Starting at the line that contains "10. Does reordering" and ending at the line that contains "to this tag.", the lines below are to be given again exactly, with nothing added.

* _Available records_
▬▬▬

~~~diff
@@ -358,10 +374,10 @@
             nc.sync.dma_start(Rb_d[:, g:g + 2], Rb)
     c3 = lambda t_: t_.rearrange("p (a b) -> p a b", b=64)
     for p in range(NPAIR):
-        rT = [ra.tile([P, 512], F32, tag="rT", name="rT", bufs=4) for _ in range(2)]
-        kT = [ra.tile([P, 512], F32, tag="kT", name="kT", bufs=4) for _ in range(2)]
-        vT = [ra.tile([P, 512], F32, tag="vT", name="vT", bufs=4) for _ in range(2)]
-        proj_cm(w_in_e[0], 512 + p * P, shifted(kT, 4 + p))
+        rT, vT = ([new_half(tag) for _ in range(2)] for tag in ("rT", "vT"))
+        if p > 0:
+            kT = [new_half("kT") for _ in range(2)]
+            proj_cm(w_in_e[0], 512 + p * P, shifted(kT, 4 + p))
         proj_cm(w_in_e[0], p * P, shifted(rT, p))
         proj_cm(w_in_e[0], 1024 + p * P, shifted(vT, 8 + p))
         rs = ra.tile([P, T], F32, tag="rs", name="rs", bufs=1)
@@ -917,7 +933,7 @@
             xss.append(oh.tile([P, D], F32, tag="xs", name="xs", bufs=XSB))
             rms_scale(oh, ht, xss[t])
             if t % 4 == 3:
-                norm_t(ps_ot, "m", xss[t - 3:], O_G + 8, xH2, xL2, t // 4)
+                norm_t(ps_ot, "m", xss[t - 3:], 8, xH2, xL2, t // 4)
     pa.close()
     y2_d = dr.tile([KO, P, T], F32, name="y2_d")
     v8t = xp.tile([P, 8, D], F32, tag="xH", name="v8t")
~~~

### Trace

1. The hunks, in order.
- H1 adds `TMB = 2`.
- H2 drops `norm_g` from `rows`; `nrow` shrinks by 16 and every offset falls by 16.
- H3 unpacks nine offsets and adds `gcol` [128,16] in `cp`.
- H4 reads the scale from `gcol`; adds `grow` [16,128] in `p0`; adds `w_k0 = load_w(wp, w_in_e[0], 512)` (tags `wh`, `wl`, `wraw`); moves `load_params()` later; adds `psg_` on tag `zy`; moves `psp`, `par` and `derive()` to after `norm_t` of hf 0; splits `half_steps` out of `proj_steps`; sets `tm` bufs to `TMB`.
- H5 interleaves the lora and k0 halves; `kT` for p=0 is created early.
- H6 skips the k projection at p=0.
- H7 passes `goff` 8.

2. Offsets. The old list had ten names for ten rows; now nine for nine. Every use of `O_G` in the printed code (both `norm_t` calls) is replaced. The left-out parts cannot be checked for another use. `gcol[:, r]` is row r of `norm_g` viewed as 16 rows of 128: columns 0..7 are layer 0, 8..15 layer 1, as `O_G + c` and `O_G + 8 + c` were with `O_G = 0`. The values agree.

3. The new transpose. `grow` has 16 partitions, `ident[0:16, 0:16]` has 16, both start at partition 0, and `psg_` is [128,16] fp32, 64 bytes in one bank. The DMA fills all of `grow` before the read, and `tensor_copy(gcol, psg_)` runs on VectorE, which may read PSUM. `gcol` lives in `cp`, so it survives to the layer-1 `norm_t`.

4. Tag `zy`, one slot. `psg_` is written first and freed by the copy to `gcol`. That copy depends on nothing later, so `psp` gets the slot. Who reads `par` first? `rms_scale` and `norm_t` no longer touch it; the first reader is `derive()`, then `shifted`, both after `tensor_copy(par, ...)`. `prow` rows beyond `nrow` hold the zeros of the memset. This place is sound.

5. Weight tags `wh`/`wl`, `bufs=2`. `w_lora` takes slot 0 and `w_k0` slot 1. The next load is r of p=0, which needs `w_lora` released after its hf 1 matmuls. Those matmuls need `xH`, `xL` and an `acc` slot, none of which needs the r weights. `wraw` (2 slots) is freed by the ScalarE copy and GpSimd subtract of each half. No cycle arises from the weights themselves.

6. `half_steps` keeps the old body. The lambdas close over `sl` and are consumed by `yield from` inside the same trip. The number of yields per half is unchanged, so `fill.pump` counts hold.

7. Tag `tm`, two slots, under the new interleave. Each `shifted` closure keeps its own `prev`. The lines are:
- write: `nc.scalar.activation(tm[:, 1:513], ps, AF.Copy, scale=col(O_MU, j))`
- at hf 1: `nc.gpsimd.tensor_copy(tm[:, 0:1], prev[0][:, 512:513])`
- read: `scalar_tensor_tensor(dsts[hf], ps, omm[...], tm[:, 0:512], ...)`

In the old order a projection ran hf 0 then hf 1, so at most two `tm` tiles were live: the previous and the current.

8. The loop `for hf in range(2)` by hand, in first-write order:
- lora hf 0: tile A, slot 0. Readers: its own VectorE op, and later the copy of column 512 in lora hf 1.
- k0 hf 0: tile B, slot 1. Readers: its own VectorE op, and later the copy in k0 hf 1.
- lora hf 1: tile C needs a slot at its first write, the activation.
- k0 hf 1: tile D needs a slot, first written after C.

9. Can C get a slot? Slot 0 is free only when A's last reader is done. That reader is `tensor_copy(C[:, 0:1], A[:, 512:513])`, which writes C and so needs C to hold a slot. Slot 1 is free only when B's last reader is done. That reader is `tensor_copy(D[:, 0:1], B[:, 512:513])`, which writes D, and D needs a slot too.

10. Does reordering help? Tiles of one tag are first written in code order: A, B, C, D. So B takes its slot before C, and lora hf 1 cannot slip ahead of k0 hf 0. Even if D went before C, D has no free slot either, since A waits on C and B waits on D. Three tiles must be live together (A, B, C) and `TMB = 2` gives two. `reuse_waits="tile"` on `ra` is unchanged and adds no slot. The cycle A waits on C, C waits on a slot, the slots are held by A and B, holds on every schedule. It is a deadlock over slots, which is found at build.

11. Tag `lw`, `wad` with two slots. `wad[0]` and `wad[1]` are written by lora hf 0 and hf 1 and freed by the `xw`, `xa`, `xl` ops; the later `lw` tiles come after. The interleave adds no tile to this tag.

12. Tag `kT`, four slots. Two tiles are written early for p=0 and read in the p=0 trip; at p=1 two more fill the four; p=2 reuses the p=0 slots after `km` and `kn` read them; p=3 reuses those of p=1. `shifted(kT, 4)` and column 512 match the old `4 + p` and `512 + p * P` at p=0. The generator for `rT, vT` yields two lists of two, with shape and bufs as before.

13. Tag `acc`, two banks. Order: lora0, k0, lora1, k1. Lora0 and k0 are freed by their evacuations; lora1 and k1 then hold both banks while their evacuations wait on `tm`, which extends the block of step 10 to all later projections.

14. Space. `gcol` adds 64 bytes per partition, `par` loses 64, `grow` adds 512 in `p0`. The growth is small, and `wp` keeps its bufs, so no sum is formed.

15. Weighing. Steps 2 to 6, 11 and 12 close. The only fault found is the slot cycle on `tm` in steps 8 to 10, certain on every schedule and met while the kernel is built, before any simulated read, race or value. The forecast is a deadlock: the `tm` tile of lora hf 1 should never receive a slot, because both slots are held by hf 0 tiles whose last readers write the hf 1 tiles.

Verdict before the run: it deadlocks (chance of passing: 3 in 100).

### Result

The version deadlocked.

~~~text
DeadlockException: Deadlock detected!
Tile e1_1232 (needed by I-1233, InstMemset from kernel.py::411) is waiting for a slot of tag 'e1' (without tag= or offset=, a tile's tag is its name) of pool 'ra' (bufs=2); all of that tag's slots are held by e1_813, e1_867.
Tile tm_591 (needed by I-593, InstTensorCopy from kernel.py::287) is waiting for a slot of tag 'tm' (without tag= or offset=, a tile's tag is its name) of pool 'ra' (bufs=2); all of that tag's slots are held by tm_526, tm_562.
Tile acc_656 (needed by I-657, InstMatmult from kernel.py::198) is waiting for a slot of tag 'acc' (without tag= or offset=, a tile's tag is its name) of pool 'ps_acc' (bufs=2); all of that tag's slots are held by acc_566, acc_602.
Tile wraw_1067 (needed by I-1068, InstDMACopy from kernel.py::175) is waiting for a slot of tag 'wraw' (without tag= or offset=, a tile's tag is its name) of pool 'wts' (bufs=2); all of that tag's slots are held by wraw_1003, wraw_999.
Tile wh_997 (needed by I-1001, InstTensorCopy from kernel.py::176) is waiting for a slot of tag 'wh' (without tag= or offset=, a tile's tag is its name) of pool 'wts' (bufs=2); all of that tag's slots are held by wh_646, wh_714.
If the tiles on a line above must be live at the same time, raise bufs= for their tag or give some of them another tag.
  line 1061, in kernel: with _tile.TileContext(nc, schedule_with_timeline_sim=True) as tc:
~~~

▬▬▬

* _Result of this task_
10. Does reordering help? Tiles of one tag are first written in code order: A, B, C, D. So B takes its slot before C, and lora hf 1 cannot slip ahead of k0 hf 0. Even if D went before C, D has no free slot either, since A waits on C and B waits on D. Three tiles must be live together (A, B, C) and `TMB = 2` gives two. `reuse_waits="tile"` on `ra` is unchanged and adds no slot. The cycle A waits on C, C waits on a slot, the slots are held by A and B, holds on every schedule. It is a deadlock over slots, which is found at build.

11. Tag `lw`, `wad` with two slots. `wad[0]` and `wad[1]` are written by lora hf 0 and hf 1 and freed by the `xw`, `xa`, `xl` ops; the later `lw` tiles come after. The interleave adds no tile to this tag.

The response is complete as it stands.